**MATERIAL PROVIDED:**
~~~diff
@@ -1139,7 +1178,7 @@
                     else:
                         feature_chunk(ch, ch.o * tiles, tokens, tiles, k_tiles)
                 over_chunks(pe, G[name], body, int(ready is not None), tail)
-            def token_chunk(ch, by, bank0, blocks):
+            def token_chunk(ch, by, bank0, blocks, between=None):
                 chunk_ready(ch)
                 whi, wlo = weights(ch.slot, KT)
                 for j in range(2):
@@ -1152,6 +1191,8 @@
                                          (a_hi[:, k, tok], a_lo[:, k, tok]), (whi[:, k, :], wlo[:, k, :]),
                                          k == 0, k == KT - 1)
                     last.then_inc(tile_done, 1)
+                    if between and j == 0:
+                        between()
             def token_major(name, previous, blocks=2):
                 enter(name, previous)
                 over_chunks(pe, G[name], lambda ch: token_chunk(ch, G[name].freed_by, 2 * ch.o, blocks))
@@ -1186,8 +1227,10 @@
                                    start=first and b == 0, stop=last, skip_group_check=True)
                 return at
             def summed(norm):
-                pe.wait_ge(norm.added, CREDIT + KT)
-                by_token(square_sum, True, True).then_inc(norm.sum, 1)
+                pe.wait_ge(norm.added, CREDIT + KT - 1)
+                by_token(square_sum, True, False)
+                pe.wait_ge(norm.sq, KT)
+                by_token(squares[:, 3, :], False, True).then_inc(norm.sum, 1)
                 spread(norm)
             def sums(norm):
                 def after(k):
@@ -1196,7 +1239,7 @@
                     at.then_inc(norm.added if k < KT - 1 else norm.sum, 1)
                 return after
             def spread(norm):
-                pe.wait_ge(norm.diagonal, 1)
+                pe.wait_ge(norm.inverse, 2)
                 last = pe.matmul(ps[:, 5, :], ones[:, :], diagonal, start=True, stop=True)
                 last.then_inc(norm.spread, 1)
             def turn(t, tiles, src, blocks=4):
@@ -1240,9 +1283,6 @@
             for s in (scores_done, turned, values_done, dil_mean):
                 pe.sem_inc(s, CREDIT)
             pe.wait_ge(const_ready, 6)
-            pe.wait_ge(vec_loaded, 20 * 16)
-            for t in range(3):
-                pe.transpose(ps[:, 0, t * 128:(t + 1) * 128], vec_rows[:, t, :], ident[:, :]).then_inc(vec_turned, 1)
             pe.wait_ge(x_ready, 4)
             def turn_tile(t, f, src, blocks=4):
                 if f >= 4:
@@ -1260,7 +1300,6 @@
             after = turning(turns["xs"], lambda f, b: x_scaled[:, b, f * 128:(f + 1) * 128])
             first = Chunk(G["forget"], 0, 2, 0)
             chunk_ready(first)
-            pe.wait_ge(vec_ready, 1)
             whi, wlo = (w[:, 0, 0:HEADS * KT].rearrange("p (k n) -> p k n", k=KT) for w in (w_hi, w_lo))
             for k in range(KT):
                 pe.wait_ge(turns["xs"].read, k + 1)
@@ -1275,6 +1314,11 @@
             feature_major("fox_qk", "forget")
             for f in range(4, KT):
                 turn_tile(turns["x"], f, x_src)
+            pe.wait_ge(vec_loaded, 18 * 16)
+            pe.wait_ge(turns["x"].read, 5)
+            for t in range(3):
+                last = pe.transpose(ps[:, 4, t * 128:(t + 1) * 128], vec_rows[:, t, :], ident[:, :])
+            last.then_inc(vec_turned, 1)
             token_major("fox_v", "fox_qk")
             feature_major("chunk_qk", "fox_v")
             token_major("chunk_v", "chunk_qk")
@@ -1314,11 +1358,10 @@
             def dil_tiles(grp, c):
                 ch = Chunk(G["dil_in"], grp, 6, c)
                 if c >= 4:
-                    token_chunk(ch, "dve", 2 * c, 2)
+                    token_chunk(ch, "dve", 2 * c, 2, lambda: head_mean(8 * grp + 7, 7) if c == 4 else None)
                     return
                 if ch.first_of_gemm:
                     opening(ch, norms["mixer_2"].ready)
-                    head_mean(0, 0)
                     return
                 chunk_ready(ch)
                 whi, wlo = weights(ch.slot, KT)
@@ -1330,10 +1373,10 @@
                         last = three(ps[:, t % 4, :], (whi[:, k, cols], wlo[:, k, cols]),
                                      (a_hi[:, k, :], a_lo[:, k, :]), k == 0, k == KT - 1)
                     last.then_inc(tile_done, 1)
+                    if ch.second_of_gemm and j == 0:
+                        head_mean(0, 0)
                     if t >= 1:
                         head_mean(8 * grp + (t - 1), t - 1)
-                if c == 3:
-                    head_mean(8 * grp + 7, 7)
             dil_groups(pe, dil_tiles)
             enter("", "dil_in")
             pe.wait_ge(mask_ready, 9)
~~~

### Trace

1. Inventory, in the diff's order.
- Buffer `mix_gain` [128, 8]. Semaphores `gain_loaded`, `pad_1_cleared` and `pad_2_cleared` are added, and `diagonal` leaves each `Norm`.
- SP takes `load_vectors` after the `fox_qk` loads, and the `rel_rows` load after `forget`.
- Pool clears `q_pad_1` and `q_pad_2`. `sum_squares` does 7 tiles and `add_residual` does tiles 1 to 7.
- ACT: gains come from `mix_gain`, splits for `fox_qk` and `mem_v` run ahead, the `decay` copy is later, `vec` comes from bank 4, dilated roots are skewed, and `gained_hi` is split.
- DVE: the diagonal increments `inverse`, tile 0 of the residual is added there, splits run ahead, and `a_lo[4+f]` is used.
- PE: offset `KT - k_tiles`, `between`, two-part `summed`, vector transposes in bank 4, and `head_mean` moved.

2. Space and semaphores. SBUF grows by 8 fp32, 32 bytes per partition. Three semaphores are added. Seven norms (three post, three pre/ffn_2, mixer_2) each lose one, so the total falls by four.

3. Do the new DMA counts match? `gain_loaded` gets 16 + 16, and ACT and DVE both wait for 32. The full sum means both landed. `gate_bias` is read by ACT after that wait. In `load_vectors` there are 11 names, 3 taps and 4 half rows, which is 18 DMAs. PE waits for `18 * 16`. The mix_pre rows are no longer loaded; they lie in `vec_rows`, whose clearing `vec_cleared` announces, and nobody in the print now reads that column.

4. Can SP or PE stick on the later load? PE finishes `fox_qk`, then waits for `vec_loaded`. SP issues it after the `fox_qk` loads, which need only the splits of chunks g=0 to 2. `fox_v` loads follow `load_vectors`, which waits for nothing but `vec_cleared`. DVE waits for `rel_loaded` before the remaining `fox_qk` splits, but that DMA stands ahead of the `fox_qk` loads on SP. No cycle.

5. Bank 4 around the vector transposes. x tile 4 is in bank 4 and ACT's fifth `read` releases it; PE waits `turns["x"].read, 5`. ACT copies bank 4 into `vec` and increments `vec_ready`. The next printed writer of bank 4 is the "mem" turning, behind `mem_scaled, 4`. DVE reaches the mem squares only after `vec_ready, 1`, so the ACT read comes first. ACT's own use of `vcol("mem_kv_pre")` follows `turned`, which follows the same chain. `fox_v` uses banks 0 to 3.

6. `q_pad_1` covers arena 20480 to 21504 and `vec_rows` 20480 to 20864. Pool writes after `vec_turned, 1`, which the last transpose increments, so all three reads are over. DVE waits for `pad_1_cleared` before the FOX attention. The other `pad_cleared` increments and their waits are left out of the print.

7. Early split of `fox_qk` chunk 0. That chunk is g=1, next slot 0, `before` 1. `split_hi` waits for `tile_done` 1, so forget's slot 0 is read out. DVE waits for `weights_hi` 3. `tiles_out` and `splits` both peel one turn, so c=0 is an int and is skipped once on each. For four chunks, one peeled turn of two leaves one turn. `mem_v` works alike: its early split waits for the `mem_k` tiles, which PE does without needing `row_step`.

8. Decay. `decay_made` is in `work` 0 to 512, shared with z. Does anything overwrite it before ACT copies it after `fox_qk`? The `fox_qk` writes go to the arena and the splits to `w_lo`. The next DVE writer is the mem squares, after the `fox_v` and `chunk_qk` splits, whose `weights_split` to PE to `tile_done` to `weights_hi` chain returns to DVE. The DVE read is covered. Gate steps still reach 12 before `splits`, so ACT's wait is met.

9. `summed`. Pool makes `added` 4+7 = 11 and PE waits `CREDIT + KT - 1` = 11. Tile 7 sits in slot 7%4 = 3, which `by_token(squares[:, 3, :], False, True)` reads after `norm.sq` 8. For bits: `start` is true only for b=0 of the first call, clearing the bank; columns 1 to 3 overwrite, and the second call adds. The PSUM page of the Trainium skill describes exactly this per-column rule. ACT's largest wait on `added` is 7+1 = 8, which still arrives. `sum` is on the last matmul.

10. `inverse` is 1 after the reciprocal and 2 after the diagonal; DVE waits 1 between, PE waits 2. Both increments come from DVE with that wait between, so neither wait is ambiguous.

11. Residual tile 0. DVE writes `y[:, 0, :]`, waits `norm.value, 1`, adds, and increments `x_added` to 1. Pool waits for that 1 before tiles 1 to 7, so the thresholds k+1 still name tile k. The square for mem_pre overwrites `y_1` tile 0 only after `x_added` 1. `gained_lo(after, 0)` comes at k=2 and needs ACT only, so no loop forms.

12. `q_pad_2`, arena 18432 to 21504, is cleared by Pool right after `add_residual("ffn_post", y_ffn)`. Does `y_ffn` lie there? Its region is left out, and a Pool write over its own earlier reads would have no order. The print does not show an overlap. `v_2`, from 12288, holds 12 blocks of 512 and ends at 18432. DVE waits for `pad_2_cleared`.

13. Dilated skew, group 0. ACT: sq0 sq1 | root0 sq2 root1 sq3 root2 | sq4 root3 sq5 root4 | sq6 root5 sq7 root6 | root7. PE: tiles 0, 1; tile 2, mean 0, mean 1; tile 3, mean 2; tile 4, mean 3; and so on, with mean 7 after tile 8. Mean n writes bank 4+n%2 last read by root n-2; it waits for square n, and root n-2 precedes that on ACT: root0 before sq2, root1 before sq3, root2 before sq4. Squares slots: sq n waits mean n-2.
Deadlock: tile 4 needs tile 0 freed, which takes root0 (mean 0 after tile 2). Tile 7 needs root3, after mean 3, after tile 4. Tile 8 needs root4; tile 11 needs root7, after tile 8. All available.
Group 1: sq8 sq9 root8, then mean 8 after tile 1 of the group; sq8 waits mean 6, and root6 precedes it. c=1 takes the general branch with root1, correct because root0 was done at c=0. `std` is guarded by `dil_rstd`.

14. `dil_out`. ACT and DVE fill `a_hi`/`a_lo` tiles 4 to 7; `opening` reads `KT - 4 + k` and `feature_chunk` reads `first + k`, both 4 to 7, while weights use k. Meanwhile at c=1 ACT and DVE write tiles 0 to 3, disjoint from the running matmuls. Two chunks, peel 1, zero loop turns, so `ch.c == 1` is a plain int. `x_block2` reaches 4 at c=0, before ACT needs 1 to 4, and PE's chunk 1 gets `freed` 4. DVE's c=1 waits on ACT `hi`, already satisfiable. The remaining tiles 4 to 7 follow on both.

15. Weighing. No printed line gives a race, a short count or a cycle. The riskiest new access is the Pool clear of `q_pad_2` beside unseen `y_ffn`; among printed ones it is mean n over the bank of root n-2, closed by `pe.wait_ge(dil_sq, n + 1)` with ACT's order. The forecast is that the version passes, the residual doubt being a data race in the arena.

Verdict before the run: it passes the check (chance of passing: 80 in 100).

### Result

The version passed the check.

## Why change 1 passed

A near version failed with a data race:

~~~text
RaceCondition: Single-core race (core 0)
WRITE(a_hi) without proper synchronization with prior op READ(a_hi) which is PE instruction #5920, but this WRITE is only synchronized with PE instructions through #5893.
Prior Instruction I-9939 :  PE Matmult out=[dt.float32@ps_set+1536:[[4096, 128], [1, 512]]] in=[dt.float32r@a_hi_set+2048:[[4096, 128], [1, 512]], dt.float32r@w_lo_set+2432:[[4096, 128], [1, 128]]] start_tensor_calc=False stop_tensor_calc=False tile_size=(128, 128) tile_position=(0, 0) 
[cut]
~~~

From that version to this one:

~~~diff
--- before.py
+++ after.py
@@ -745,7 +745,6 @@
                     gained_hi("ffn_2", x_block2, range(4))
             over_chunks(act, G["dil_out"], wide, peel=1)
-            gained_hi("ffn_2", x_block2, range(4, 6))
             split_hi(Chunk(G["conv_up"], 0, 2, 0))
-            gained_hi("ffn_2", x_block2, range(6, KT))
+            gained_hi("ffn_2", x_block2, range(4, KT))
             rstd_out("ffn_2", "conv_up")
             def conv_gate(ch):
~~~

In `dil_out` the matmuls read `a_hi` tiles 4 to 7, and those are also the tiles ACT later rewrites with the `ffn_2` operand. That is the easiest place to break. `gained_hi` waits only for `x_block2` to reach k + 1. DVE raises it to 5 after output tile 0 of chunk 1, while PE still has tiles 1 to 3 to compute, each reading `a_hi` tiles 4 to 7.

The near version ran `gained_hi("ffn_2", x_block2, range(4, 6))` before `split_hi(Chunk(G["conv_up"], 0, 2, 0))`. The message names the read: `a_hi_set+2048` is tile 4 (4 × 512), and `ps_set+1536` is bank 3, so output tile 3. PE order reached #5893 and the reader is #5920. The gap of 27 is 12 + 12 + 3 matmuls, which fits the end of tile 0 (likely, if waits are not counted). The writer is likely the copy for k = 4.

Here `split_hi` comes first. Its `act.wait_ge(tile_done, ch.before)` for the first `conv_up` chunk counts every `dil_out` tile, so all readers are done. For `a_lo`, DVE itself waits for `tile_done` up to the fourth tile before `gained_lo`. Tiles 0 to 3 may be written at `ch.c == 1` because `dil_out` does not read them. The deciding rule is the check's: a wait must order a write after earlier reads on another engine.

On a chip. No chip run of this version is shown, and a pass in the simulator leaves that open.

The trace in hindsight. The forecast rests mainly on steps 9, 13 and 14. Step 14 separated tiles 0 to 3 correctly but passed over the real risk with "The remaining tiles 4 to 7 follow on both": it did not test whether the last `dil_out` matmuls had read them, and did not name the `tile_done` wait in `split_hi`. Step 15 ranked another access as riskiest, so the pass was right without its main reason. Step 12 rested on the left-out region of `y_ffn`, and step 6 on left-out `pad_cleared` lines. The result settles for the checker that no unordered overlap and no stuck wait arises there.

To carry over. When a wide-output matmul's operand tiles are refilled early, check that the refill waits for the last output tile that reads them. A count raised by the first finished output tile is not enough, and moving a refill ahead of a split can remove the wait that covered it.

**ASSIGNED TASK:**
Only a number is wanted: how many lines of the data above contain "cycle"?

**OUTPUT BELOW:**
2